Extracted information:
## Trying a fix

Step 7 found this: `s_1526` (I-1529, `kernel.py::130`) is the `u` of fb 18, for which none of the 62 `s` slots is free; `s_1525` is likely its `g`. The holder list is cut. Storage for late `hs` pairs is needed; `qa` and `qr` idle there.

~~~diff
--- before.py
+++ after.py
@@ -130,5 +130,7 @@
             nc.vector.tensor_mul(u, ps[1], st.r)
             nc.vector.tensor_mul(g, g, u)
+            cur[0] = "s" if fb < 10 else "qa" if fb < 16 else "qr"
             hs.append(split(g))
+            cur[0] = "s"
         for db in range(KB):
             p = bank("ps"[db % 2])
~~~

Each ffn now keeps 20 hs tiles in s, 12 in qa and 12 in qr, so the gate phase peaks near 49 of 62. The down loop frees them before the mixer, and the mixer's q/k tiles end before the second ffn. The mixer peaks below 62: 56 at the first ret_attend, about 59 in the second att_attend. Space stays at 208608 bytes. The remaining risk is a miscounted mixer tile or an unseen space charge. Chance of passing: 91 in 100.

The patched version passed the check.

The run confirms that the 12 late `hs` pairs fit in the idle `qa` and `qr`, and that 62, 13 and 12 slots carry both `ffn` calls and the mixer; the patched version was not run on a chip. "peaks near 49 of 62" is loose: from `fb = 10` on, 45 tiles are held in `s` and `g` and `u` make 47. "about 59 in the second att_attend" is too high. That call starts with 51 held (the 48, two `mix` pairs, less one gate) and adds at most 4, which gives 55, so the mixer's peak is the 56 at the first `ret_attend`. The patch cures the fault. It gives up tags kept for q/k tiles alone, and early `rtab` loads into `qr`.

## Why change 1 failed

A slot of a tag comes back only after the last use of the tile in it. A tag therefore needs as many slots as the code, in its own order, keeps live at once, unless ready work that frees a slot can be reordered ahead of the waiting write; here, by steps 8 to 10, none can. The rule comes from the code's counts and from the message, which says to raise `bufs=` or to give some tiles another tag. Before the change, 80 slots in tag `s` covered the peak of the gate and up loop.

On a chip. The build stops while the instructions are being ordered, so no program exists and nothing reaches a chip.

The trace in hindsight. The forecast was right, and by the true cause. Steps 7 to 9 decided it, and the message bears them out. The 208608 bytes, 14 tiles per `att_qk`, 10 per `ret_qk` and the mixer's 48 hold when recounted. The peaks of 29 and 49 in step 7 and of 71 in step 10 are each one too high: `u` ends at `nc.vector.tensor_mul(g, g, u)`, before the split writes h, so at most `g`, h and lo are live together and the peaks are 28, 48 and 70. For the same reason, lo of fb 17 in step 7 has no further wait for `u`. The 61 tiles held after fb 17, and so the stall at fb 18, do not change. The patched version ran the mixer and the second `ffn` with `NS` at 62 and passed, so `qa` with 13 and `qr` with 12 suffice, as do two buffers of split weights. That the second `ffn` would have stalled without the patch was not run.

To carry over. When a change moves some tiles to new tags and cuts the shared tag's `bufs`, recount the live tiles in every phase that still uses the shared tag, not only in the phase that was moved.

What this task involves: When the line with "The run confirms" is reached in the data above, begin copying, and stop after the line with "## Why change 1 failed"; copy each line exactly, both ends included.

Written solution:
The run confirms that the 12 late `hs` pairs fit in the idle `qa` and `qr`, and that 62, 13 and 12 slots carry both `ffn` calls and the mixer; the patched version was not run on a chip. "peaks near 49 of 62" is loose: from `fb = 10` on, 45 tiles are held in `s` and `g` and `u` make 47. "about 59 in the second att_attend" is too high. That call starts with 51 held (the 48, two `mix` pairs, less one gate) and adds at most 4, which gives 55, so the mixer's peak is the 56 at the first `ret_attend`. The patch cures the fault. It gives up tags kept for q/k tiles alone, and early `rtab` loads into `qr`.

## Why change 1 failed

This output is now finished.